— Instructions for the task —
The complete set of records should be given again verbatim.

— Record excerpts —
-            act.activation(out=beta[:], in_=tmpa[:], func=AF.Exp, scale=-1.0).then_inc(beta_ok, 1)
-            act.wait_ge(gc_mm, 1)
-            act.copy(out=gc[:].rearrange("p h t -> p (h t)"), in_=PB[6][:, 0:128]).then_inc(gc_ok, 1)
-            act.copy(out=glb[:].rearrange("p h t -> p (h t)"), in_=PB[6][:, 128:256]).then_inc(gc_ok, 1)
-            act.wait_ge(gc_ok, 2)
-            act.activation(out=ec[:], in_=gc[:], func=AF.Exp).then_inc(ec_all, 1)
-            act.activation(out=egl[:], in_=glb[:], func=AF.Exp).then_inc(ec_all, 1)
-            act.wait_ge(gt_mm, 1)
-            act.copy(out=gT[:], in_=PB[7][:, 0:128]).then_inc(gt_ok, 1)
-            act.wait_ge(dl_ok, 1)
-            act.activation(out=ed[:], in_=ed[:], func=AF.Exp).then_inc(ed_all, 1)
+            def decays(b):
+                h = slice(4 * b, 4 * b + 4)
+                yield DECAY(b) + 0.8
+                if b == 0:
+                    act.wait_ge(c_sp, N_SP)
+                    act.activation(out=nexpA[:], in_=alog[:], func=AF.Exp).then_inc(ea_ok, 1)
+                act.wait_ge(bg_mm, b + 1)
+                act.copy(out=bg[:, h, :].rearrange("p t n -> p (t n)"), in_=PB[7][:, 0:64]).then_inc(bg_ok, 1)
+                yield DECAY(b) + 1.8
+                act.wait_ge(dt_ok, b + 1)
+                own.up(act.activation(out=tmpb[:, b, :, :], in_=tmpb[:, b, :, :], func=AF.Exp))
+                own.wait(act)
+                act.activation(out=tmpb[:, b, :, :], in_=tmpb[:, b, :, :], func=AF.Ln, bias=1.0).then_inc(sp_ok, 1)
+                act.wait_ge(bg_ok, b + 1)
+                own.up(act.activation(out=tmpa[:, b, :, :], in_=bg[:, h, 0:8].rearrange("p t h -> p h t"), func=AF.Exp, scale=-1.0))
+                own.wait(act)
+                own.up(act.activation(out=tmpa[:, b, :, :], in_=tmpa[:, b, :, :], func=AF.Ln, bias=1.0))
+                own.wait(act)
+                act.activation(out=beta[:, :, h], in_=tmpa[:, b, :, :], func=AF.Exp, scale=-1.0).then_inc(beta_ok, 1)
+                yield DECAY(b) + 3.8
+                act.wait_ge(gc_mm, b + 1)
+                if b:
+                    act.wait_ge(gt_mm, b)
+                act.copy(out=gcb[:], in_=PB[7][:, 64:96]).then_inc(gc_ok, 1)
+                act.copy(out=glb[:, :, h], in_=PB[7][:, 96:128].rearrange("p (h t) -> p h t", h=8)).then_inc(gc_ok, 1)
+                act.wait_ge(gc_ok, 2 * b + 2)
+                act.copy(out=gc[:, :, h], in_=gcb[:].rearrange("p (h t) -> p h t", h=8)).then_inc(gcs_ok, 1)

— Response —
-            act.activation(out=beta[:], in_=tmpa[:], func=AF.Exp, scale=-1.0).then_inc(beta_ok, 1)
-            act.wait_ge(gc_mm, 1)
-            act.copy(out=gc[:].rearrange("p h t -> p (h t)"), in_=PB[6][:, 0:128]).then_inc(gc_ok, 1)
-            act.copy(out=glb[:].rearrange("p h t -> p (h t)"), in_=PB[6][:, 128:256]).then_inc(gc_ok, 1)
-            act.wait_ge(gc_ok, 2)
-            act.activation(out=ec[:], in_=gc[:], func=AF.Exp).then_inc(ec_all, 1)
-            act.activation(out=egl[:], in_=glb[:], func=AF.Exp).then_inc(ec_all, 1)
-            act.wait_ge(gt_mm, 1)
-            act.copy(out=gT[:], in_=PB[7][:, 0:128]).then_inc(gt_ok, 1)
-            act.wait_ge(dl_ok, 1)
-            act.activation(out=ed[:], in_=ed[:], func=AF.Exp).then_inc(ed_all, 1)
+            def decays(b):
+                h = slice(4 * b, 4 * b + 4)
+                yield DECAY(b) + 0.8
+                if b == 0:
+                    act.wait_ge(c_sp, N_SP)
+                    act.activation(out=nexpA[:], in_=alog[:], func=AF.Exp).then_inc(ea_ok, 1)
+                act.wait_ge(bg_mm, b + 1)
+                act.copy(out=bg[:, h, :].rearrange("p t n -> p (t n)"), in_=PB[7][:, 0:64]).then_inc(bg_ok, 1)
+                yield DECAY(b) + 1.8
+                act.wait_ge(dt_ok, b + 1)
+                own.up(act.activation(out=tmpb[:, b, :, :], in_=tmpb[:, b, :, :], func=AF.Exp))
+                own.wait(act)
+                act.activation(out=tmpb[:, b, :, :], in_=tmpb[:, b, :, :], func=AF.Ln, bias=1.0).then_inc(sp_ok, 1)
+                act.wait_ge(bg_ok, b + 1)
+                own.up(act.activation(out=tmpa[:, b, :, :], in_=bg[:, h, 0:8].rearrange("p t h -> p h t"), func=AF.Exp, scale=-1.0))
+                own.wait(act)
+                own.up(act.activation(out=tmpa[:, b, :, :], in_=tmpa[:, b, :, :], func=AF.Ln, bias=1.0))
+                own.wait(act)
+                act.activation(out=beta[:, :, h], in_=tmpa[:, b, :, :], func=AF.Exp, scale=-1.0).then_inc(beta_ok, 1)
+                yield DECAY(b) + 3.8
+                act.wait_ge(gc_mm, b + 1)
+                if b:
+                    act.wait_ge(gt_mm, b)
+                act.copy(out=gcb[:], in_=PB[7][:, 64:96]).then_inc(gc_ok, 1)
+                act.copy(out=glb[:, :, h], in_=PB[7][:, 96:128].rearrange("p (h t) -> p h t", h=8)).then_inc(gc_ok, 1)
+                act.wait_ge(gc_ok, 2 * b + 2)
+                act.copy(out=gc[:, :, h], in_=gcb[:].rearrange("p (h t) -> p h t", h=8)).then_inc(gcs_ok, 1)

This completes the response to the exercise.